* _EXERCISE BRIEF_: Repeat the whole listing below with nothing added or dropped.

* _PROVIDED DATA_:
--- START ---

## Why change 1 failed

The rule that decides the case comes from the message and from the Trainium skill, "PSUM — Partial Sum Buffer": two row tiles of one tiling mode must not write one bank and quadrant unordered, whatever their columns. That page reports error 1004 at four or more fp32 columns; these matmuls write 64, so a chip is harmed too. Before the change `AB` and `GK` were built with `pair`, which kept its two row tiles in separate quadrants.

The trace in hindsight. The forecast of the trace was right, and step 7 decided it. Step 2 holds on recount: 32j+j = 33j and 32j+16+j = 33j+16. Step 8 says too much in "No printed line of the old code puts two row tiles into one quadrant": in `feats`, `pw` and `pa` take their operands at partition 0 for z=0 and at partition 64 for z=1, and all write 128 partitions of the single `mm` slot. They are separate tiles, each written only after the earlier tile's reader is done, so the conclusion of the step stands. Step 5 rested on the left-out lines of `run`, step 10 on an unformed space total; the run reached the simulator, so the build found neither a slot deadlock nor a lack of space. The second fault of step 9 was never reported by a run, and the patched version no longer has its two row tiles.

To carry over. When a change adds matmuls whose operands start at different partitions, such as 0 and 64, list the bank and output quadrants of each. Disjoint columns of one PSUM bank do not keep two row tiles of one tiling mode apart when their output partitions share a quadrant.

--- END ---

* _RESPONSE TO THE TASK_:
## Why change 1 failed

The rule that decides the case comes from the message and from the Trainium skill, "PSUM — Partial Sum Buffer": two row tiles of one tiling mode must not write one bank and quadrant unordered, whatever their columns. That page reports error 1004 at four or more fp32 columns; these matmuls write 64, so a chip is harmed too. Before the change `AB` and `GK` were built with `pair`, which kept its two row tiles in separate quadrants.

The trace in hindsight. The forecast of the trace was right, and step 7 decided it. Step 2 holds on recount: 32j+j = 33j and 32j+16+j = 33j+16. Step 8 says too much in "No printed line of the old code puts two row tiles into one quadrant": in `feats`, `pw` and `pa` take their operands at partition 0 for z=0 and at partition 64 for z=1, and all write 128 partitions of the single `mm` slot. They are separate tiles, each written only after the earlier tile's reader is done, so the conclusion of the step stands. Step 5 rested on the left-out lines of `run`, step 10 on an unformed space total; the run reached the simulator, so the build found neither a slot deadlock nor a lack of space. The second fault of step 9 was never reported by a run, and the patched version no longer has its two row tiles.

To carry over. When a change adds matmuls whose operands start at different partitions, such as 0 and 64, list the bank and output quadrants of each. Disjoint columns of one PSUM bank do not keep two row tiles of one tiling mode apart when their output partitions share a quadrant.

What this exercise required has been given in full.